======== Provided data ========

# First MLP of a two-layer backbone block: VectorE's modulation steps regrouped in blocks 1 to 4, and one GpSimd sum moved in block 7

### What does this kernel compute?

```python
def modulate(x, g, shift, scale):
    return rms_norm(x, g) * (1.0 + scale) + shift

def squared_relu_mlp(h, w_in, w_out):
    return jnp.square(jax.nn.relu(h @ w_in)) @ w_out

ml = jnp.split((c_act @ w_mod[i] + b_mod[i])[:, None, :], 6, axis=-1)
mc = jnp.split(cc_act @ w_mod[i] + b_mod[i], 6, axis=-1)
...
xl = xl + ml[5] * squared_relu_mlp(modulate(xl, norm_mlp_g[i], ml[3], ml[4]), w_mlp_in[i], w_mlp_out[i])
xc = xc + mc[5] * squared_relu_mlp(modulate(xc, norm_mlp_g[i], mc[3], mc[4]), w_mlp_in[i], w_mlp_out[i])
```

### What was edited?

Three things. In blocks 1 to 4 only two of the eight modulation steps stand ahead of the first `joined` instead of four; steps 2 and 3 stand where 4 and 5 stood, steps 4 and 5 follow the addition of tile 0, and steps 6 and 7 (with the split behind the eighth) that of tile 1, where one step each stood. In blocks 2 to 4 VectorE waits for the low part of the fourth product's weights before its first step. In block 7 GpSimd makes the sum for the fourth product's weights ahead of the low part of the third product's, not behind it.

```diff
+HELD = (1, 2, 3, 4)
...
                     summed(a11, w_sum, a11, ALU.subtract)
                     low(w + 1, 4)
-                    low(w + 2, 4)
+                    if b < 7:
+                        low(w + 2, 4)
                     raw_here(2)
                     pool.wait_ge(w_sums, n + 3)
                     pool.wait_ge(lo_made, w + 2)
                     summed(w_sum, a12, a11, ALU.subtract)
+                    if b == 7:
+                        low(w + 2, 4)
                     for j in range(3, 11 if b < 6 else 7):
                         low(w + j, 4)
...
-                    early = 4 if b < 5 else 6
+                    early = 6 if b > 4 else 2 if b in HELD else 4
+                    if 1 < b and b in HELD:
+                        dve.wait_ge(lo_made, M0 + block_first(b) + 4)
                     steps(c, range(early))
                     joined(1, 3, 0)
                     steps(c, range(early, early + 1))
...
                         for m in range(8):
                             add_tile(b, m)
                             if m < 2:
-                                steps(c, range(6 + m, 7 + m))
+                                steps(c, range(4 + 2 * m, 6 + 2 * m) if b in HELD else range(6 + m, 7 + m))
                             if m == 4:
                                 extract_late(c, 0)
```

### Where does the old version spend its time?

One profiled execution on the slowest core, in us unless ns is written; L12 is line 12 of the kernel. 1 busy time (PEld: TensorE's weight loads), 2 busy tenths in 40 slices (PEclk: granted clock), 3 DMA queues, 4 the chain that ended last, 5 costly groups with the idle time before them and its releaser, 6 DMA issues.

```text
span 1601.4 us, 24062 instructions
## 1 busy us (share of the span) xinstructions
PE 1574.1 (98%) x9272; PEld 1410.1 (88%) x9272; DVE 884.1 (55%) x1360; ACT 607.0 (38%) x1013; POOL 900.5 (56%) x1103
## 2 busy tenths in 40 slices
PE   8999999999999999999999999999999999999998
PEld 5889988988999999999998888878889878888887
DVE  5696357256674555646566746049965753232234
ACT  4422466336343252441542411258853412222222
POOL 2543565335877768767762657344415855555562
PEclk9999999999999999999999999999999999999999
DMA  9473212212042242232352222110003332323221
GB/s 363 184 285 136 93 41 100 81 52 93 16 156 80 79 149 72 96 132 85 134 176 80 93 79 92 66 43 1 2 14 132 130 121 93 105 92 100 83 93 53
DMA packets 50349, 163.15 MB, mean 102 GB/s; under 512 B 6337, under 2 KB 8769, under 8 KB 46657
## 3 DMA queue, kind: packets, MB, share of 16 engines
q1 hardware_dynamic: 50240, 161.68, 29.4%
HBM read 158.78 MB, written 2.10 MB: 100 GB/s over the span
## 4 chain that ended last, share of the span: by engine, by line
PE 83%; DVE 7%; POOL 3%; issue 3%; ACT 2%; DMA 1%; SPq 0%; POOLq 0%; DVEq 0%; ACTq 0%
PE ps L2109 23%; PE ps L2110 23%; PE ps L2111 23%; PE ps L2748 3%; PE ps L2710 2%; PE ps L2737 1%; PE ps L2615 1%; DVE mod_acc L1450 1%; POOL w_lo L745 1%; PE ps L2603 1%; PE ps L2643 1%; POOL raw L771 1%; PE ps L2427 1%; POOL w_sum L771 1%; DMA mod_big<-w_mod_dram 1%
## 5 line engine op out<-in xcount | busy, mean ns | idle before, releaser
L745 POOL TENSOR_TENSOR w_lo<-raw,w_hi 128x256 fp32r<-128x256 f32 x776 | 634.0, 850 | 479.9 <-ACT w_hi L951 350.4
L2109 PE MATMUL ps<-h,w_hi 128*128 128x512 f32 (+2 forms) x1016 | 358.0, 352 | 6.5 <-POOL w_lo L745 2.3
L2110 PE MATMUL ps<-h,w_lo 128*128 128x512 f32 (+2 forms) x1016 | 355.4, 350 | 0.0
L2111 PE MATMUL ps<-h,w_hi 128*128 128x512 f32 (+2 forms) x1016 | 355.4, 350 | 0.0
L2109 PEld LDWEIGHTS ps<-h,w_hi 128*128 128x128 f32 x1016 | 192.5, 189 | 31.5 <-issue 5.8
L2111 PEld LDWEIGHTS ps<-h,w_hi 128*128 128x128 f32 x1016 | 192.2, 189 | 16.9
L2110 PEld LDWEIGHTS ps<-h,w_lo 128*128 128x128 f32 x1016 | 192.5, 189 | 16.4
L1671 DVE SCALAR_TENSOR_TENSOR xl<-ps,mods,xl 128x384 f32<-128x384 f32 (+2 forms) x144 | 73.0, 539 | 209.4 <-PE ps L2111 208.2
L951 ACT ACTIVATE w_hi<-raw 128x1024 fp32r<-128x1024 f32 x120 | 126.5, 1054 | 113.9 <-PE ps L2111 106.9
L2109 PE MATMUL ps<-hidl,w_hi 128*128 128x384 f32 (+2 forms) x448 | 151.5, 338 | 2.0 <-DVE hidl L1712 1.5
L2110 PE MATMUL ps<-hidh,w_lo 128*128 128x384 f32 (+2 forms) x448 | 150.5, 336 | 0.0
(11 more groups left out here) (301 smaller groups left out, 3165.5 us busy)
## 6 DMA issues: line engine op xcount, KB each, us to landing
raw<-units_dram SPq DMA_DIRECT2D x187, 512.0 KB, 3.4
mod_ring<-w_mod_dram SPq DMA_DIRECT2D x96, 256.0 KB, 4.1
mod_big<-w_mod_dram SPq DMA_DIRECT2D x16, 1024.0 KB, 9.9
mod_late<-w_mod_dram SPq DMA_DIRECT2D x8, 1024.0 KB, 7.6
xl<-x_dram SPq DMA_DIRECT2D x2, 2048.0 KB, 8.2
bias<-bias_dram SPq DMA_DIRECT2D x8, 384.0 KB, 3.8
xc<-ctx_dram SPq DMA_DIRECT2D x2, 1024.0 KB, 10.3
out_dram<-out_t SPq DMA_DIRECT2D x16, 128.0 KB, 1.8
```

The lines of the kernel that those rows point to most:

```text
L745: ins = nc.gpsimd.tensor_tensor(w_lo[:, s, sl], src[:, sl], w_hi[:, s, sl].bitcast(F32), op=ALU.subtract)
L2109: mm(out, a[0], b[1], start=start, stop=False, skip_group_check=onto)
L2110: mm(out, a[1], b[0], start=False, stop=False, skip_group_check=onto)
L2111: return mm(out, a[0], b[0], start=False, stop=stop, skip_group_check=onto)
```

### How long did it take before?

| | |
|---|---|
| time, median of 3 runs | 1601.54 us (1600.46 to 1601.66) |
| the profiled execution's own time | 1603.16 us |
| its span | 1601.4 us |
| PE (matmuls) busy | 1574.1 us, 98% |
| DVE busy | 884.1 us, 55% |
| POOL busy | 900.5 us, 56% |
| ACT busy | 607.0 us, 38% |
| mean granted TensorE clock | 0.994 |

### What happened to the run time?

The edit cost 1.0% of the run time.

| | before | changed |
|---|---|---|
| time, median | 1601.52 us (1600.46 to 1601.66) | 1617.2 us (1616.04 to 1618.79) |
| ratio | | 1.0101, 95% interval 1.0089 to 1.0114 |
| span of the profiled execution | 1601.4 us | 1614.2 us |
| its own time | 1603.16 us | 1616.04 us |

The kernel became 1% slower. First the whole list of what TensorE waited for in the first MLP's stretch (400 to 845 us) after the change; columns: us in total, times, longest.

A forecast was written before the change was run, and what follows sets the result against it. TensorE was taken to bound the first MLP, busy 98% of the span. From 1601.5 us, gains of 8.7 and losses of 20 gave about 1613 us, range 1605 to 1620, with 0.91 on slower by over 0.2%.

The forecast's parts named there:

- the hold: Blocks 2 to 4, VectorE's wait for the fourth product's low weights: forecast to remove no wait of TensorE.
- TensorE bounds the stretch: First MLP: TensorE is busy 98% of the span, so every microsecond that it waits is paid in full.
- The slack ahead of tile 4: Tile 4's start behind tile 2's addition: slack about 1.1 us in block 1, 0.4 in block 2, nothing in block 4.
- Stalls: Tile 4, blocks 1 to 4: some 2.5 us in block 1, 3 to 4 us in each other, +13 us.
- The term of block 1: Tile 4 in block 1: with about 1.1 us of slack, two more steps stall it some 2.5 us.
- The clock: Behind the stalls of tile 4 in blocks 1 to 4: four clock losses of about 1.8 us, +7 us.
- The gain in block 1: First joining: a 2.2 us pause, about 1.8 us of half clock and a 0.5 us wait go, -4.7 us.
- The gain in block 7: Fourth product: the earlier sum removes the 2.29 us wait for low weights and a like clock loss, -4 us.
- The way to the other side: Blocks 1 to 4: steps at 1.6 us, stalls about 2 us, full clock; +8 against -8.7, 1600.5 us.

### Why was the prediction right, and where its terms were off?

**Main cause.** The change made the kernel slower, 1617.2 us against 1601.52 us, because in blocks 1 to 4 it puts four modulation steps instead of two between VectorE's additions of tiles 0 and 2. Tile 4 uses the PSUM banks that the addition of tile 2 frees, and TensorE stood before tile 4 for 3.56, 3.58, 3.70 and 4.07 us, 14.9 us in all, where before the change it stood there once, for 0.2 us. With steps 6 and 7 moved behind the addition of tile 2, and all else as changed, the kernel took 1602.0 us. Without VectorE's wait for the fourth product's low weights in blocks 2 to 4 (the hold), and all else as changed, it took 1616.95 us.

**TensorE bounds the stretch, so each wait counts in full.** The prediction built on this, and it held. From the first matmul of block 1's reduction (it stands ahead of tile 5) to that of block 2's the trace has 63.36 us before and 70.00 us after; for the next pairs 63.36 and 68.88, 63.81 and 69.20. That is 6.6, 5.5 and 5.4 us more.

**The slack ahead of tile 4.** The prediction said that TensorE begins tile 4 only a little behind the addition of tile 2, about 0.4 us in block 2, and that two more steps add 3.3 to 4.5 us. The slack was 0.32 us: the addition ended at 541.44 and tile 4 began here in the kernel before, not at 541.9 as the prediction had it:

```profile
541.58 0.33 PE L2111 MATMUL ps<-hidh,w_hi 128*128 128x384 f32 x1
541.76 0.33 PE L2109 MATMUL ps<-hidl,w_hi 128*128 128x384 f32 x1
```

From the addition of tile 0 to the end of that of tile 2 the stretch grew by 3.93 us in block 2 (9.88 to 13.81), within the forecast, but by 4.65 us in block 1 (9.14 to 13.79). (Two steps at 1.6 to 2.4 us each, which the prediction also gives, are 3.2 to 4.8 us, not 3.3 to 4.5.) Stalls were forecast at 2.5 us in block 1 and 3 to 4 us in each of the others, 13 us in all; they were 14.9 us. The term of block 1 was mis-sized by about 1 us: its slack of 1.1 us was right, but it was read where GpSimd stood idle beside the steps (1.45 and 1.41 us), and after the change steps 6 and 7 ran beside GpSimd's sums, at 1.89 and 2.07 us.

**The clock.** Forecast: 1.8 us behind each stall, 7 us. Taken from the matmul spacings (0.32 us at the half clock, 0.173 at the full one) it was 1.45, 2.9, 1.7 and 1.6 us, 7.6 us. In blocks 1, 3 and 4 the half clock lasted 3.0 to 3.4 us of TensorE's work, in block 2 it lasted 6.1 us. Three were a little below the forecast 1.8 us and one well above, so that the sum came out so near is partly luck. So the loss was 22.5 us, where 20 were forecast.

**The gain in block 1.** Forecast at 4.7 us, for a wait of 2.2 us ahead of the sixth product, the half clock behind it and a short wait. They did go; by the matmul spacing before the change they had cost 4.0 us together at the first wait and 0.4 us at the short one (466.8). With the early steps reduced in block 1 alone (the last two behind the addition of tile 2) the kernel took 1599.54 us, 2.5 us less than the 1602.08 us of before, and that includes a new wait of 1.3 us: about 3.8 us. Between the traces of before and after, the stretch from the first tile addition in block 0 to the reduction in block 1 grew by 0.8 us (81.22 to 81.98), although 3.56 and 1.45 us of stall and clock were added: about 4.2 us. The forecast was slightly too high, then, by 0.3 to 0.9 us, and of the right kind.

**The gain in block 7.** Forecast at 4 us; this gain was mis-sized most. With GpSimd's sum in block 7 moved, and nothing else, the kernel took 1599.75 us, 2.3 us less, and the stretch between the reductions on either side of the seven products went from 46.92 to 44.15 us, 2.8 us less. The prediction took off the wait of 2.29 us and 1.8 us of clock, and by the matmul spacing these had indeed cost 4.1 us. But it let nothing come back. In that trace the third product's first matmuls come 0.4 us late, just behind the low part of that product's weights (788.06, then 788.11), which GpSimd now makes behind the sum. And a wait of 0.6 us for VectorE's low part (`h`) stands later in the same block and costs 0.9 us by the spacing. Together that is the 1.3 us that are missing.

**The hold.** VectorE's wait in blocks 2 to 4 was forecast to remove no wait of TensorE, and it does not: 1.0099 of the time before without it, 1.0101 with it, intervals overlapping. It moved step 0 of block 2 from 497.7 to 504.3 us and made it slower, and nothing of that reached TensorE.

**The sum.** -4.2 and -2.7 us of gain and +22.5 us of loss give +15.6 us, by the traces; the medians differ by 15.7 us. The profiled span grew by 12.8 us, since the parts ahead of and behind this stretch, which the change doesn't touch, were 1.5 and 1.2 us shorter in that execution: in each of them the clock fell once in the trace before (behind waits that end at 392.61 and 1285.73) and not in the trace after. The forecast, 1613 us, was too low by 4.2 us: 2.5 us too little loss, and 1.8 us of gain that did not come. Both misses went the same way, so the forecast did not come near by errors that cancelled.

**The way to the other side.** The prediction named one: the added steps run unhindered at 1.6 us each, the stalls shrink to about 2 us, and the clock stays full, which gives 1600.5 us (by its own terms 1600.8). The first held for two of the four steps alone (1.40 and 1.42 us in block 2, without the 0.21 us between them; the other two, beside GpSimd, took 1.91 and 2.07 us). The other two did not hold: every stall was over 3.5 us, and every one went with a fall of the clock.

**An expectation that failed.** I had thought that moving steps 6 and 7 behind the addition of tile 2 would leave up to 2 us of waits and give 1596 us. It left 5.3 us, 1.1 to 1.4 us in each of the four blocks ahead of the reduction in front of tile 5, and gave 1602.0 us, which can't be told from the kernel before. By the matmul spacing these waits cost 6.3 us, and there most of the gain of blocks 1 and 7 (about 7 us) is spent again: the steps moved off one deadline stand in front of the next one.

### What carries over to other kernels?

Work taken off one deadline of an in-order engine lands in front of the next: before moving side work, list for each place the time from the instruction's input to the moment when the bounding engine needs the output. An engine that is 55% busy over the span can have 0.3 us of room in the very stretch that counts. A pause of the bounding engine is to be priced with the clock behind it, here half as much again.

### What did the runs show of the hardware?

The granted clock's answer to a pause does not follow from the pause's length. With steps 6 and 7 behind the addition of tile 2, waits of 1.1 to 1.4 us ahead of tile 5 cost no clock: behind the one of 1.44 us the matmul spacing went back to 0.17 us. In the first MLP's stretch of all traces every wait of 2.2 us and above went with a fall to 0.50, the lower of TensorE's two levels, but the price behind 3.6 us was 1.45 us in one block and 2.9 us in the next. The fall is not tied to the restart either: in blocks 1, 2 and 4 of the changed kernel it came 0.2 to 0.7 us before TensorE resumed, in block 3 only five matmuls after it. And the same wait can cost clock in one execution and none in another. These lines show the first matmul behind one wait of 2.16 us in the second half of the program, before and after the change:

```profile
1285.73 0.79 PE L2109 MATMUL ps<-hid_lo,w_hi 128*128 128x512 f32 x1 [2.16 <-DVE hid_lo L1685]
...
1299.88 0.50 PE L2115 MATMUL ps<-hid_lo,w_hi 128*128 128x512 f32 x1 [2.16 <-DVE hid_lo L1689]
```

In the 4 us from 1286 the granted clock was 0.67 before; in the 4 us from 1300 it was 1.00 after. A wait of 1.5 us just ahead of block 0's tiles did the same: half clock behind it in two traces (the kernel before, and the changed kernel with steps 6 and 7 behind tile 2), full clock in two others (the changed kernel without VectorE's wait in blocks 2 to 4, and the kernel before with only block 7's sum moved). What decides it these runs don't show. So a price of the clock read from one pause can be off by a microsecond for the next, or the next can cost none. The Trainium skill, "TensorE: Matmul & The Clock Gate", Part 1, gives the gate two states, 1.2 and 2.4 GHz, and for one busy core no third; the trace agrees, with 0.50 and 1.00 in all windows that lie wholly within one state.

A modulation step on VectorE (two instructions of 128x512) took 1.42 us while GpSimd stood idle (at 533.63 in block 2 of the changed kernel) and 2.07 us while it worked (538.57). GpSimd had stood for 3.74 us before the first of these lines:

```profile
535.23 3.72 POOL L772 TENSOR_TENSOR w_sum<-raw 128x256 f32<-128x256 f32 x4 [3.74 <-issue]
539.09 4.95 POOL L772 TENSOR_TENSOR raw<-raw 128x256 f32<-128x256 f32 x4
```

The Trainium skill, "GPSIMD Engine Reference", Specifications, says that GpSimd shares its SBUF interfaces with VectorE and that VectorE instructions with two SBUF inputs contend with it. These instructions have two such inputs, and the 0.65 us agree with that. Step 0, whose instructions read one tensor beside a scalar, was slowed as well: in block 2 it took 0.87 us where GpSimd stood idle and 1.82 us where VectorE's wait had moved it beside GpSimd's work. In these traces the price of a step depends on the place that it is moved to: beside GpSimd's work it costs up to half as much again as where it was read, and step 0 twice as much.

========

▸ **Work instruction**
Only the lines above from the one with "1574.1 us, 98% |" up to and including the one with "The kernel became" should be repeated, exactly as written.

▸ **Exercise answer**
| PE (matmuls) busy | 1574.1 us, 98% |
| DVE busy | 884.1 us, 55% |
| POOL busy | 900.5 us, 56% |
| ACT busy | 607.0 us, 38% |
| mean granted TensorE clock | 0.994 |

### What happened to the run time?

The edit cost 1.0% of the run time.

| | before | changed |
|---|---|---|
| time, median | 1601.52 us (1600.46 to 1601.66) | 1617.2 us (1616.04 to 1618.79) |
| ratio | | 1.0101, 95% interval 1.0089 to 1.0114 |
| span of the profiled execution | 1601.4 us | 1614.2 us |
| its own time | 1603.16 us | 1616.04 us |

The kernel became 1% slower. First the whole list of what TensorE waited for in the first MLP's stretch (400 to 845 us) after the change; columns: us in total, times, longest.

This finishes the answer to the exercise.